WHAT NEEDS TO BE DONE: For this exercise, return all the data exactly as it stands.
------------
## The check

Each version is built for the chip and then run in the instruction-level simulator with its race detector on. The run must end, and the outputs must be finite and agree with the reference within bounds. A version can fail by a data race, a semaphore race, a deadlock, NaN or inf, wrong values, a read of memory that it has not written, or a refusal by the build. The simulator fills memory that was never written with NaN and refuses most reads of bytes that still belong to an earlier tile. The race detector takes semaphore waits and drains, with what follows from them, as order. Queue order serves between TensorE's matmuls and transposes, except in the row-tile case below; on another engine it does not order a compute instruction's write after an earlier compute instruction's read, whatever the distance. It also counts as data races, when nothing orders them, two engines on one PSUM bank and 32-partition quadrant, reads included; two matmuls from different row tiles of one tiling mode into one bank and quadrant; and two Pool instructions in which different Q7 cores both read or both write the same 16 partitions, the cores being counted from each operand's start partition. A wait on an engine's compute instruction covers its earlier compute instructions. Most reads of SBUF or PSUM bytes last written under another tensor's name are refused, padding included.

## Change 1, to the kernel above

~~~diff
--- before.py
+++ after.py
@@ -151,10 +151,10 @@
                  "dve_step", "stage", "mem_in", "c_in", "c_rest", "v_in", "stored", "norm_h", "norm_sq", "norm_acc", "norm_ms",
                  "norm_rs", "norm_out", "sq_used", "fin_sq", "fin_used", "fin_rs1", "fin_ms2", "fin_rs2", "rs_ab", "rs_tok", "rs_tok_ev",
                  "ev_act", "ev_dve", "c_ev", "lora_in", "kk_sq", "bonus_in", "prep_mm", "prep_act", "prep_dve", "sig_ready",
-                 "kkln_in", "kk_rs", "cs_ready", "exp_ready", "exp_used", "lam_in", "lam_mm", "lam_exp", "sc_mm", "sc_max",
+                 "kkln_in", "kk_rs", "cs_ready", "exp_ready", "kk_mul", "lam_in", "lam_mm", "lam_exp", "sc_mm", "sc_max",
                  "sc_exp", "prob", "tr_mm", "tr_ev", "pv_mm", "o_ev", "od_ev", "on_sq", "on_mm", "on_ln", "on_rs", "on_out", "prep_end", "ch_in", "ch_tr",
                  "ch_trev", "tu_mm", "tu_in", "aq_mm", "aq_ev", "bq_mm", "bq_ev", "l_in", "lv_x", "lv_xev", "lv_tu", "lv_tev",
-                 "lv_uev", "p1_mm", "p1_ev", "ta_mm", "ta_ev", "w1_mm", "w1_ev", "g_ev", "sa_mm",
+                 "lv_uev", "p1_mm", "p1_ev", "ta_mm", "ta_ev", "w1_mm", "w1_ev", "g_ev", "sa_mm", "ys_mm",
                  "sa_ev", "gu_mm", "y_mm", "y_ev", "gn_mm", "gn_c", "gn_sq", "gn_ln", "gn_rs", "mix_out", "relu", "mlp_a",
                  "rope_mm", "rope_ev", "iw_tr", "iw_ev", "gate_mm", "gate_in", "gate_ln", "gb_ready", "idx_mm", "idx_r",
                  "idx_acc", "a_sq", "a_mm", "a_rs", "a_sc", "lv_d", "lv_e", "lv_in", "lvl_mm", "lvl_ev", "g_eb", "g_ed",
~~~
------------
ANSWER:
## The check

Each version is built for the chip and then run in the instruction-level simulator with its race detector on. The run must end, and the outputs must be finite and agree with the reference within bounds. A version can fail by a data race, a semaphore race, a deadlock, NaN or inf, wrong values, a read of memory that it has not written, or a refusal by the build. The simulator fills memory that was never written with NaN and refuses most reads of bytes that still belong to an earlier tile. The race detector takes semaphore waits and drains, with what follows from them, as order. Queue order serves between TensorE's matmuls and transposes, except in the row-tile case below; on another engine it does not order a compute instruction's write after an earlier compute instruction's read, whatever the distance. It also counts as data races, when nothing orders them, two engines on one PSUM bank and 32-partition quadrant, reads included; two matmuls from different row tiles of one tiling mode into one bank and quadrant; and two Pool instructions in which different Q7 cores both read or both write the same 16 partitions, the cores being counted from each operand's start partition. A wait on an engine's compute instruction covers its earlier compute instructions. Most reads of SBUF or PSUM bytes last written under another tensor's name are refused, padding included.

## Change 1, to the kernel above

~~~diff
--- before.py
+++ after.py
@@ -151,10 +151,10 @@
                  "dve_step", "stage", "mem_in", "c_in", "c_rest", "v_in", "stored", "norm_h", "norm_sq", "norm_acc", "norm_ms",
                  "norm_rs", "norm_out", "sq_used", "fin_sq", "fin_used", "fin_rs1", "fin_ms2", "fin_rs2", "rs_ab", "rs_tok", "rs_tok_ev",
                  "ev_act", "ev_dve", "c_ev", "lora_in", "kk_sq", "bonus_in", "prep_mm", "prep_act", "prep_dve", "sig_ready",
-                 "kkln_in", "kk_rs", "cs_ready", "exp_ready", "exp_used", "lam_in", "lam_mm", "lam_exp", "sc_mm", "sc_max",
+                 "kkln_in", "kk_rs", "cs_ready", "exp_ready", "kk_mul", "lam_in", "lam_mm", "lam_exp", "sc_mm", "sc_max",
                  "sc_exp", "prob", "tr_mm", "tr_ev", "pv_mm", "o_ev", "od_ev", "on_sq", "on_mm", "on_ln", "on_rs", "on_out", "prep_end", "ch_in", "ch_tr",
                  "ch_trev", "tu_mm", "tu_in", "aq_mm", "aq_ev", "bq_mm", "bq_ev", "l_in", "lv_x", "lv_xev", "lv_tu", "lv_tev",
-                 "lv_uev", "p1_mm", "p1_ev", "ta_mm", "ta_ev", "w1_mm", "w1_ev", "g_ev", "sa_mm",
+                 "lv_uev", "p1_mm", "p1_ev", "ta_mm", "ta_ev", "w1_mm", "w1_ev", "g_ev", "sa_mm", "ys_mm",
                  "sa_ev", "gu_mm", "y_mm", "y_ev", "gn_mm", "gn_c", "gn_sq", "gn_ln", "gn_rs", "mix_out", "relu", "mlp_a",
                  "rope_mm", "rope_ev", "iw_tr", "iw_ev", "gate_mm", "gate_in", "gate_ln", "gb_ready", "idx_mm", "idx_r",
                  "idx_acc", "a_sq", "a_mm", "a_rs", "a_sc", "lv_d", "lv_e", "lv_in", "lvl_mm", "lvl_ev", "g_eb", "g_ed",
~~~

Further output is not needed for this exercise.